> Directions: Without skipping anything, print all of the data exactly.

BEGIN Records supplied

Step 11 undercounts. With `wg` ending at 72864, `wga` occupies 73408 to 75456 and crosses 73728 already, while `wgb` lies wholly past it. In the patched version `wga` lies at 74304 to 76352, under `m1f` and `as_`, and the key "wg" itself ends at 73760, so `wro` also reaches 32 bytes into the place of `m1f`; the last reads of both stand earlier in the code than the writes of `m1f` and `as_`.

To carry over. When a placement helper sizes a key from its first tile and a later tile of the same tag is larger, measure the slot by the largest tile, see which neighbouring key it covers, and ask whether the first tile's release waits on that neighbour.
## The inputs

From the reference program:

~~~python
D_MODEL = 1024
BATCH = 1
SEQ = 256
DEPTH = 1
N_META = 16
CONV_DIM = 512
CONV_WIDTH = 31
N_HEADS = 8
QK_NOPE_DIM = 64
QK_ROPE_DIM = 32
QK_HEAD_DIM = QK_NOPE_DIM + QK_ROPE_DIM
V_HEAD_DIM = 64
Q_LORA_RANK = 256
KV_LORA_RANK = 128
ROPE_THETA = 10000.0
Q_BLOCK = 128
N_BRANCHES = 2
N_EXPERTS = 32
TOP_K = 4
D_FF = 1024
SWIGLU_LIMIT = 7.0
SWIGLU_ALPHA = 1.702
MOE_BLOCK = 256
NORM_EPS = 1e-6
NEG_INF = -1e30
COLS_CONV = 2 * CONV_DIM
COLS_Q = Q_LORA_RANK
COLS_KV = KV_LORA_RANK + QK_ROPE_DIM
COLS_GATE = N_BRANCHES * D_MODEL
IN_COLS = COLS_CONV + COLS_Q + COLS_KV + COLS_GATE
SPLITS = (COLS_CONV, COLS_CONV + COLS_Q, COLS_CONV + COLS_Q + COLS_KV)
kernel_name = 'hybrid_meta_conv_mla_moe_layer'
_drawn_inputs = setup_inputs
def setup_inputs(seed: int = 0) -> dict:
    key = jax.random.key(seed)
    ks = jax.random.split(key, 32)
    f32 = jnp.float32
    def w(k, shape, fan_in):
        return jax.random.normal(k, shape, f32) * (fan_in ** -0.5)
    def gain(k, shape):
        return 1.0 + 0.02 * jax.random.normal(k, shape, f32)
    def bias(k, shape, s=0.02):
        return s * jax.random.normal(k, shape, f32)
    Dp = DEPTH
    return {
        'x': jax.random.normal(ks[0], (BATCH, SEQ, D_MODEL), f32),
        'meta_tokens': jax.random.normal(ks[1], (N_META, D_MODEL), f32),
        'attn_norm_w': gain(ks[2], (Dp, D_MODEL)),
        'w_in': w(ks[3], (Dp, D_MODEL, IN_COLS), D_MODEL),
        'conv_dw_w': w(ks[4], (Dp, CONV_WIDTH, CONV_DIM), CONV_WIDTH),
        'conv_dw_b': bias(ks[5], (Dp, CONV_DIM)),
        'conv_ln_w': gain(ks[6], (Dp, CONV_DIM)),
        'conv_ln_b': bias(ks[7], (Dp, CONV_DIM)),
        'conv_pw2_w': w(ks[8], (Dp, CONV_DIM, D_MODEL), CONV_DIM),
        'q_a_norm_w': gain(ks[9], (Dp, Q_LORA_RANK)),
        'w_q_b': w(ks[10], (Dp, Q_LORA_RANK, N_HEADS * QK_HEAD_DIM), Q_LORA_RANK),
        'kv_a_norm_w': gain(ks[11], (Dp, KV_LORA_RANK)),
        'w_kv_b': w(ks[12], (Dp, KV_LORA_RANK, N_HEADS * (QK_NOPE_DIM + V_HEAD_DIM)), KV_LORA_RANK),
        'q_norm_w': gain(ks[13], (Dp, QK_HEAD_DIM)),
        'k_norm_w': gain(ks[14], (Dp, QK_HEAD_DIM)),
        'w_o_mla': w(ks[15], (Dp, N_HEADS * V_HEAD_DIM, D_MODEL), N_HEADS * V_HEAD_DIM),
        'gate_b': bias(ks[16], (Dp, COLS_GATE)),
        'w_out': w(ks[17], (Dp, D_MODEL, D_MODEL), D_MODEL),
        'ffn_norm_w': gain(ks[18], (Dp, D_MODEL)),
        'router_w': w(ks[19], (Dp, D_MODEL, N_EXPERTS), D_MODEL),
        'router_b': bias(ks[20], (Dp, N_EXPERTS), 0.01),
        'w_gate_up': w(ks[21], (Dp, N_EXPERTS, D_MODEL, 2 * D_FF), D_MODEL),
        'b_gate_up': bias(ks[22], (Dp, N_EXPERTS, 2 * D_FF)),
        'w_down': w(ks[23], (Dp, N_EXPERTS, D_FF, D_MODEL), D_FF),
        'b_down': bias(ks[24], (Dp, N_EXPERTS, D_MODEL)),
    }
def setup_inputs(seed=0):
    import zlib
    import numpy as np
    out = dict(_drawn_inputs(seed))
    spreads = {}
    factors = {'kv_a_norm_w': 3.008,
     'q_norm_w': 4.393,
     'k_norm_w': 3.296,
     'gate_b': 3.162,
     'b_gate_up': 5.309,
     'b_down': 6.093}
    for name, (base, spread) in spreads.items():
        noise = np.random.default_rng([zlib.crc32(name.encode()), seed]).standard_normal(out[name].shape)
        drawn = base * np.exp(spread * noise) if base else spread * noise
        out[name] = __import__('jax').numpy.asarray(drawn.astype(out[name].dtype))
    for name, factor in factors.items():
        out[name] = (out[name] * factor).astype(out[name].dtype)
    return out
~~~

END Records supplied

> Exercise solution:
Step 11 undercounts. With `wg` ending at 72864, `wga` occupies 73408 to 75456 and crosses 73728 already, while `wgb` lies wholly past it. In the patched version `wga` lies at 74304 to 76352, under `m1f` and `as_`, and the key "wg" itself ends at 73760, so `wro` also reaches 32 bytes into the place of `m1f`; the last reads of both stand earlier in the code than the writes of `m1f` and `as_`.

To carry over. When a placement helper sizes a key from its first tile and a later tile of the same tag is larger, measure the slot by the largest tile, see which neighbouring key it covers, and ask whether the first tile's release waits on that neighbour.
## The inputs

From the reference program:

~~~python
D_MODEL = 1024
BATCH = 1
SEQ = 256
DEPTH = 1
N_META = 16
CONV_DIM = 512
CONV_WIDTH = 31
N_HEADS = 8
QK_NOPE_DIM = 64
QK_ROPE_DIM = 32
QK_HEAD_DIM = QK_NOPE_DIM + QK_ROPE_DIM
V_HEAD_DIM = 64
Q_LORA_RANK = 256
KV_LORA_RANK = 128
ROPE_THETA = 10000.0
Q_BLOCK = 128
N_BRANCHES = 2
N_EXPERTS = 32
TOP_K = 4
D_FF = 1024
SWIGLU_LIMIT = 7.0
SWIGLU_ALPHA = 1.702
MOE_BLOCK = 256
NORM_EPS = 1e-6
NEG_INF = -1e30
COLS_CONV = 2 * CONV_DIM
COLS_Q = Q_LORA_RANK
COLS_KV = KV_LORA_RANK + QK_ROPE_DIM
COLS_GATE = N_BRANCHES * D_MODEL
IN_COLS = COLS_CONV + COLS_Q + COLS_KV + COLS_GATE
SPLITS = (COLS_CONV, COLS_CONV + COLS_Q, COLS_CONV + COLS_Q + COLS_KV)
kernel_name = 'hybrid_meta_conv_mla_moe_layer'
_drawn_inputs = setup_inputs
def setup_inputs(seed: int = 0) -> dict:
    key = jax.random.key(seed)
    ks = jax.random.split(key, 32)
    f32 = jnp.float32
    def w(k, shape, fan_in):
        return jax.random.normal(k, shape, f32) * (fan_in ** -0.5)
    def gain(k, shape):
        return 1.0 + 0.02 * jax.random.normal(k, shape, f32)
    def bias(k, shape, s=0.02):
        return s * jax.random.normal(k, shape, f32)
    Dp = DEPTH
    return {
        'x': jax.random.normal(ks[0], (BATCH, SEQ, D_MODEL), f32),
        'meta_tokens': jax.random.normal(ks[1], (N_META, D_MODEL), f32),
        'attn_norm_w': gain(ks[2], (Dp, D_MODEL)),
        'w_in': w(ks[3], (Dp, D_MODEL, IN_COLS), D_MODEL),
        'conv_dw_w': w(ks[4], (Dp, CONV_WIDTH, CONV_DIM), CONV_WIDTH),
        'conv_dw_b': bias(ks[5], (Dp, CONV_DIM)),
        'conv_ln_w': gain(ks[6], (Dp, CONV_DIM)),
        'conv_ln_b': bias(ks[7], (Dp, CONV_DIM)),
        'conv_pw2_w': w(ks[8], (Dp, CONV_DIM, D_MODEL), CONV_DIM),
        'q_a_norm_w': gain(ks[9], (Dp, Q_LORA_RANK)),
        'w_q_b': w(ks[10], (Dp, Q_LORA_RANK, N_HEADS * QK_HEAD_DIM), Q_LORA_RANK),
        'kv_a_norm_w': gain(ks[11], (Dp, KV_LORA_RANK)),
        'w_kv_b': w(ks[12], (Dp, KV_LORA_RANK, N_HEADS * (QK_NOPE_DIM + V_HEAD_DIM)), KV_LORA_RANK),
        'q_norm_w': gain(ks[13], (Dp, QK_HEAD_DIM)),
        'k_norm_w': gain(ks[14], (Dp, QK_HEAD_DIM)),
        'w_o_mla': w(ks[15], (Dp, N_HEADS * V_HEAD_DIM, D_MODEL), N_HEADS * V_HEAD_DIM),
        'gate_b': bias(ks[16], (Dp, COLS_GATE)),
        'w_out': w(ks[17], (Dp, D_MODEL, D_MODEL), D_MODEL),
        'ffn_norm_w': gain(ks[18], (Dp, D_MODEL)),
        'router_w': w(ks[19], (Dp, D_MODEL, N_EXPERTS), D_MODEL),
        'router_b': bias(ks[20], (Dp, N_EXPERTS), 0.01),
        'w_gate_up': w(ks[21], (Dp, N_EXPERTS, D_MODEL, 2 * D_FF), D_MODEL),
        'b_gate_up': bias(ks[22], (Dp, N_EXPERTS, 2 * D_FF)),
        'w_down': w(ks[23], (Dp, N_EXPERTS, D_FF, D_MODEL), D_FF),
        'b_down': bias(ks[24], (Dp, N_EXPERTS, D_MODEL)),
    }
def setup_inputs(seed=0):
    import zlib
    import numpy as np
    out = dict(_drawn_inputs(seed))
    spreads = {}
    factors = {'kv_a_norm_w': 3.008,
     'q_norm_w': 4.393,
     'k_norm_w': 3.296,
     'gate_b': 3.162,
     'b_gate_up': 5.309,
     'b_down': 6.093}
    for name, (base, spread) in spreads.items():
        noise = np.random.default_rng([zlib.crc32(name.encode()), seed]).standard_normal(out[name].shape)
        drawn = base * np.exp(spread * noise) if base else spread * noise
        out[name] = __import__('jax').numpy.asarray(drawn.astype(out[name].dtype))
    for name, factor in factors.items():
        out[name] = (out[name] * factor).astype(out[name].dtype)
    return out
~~~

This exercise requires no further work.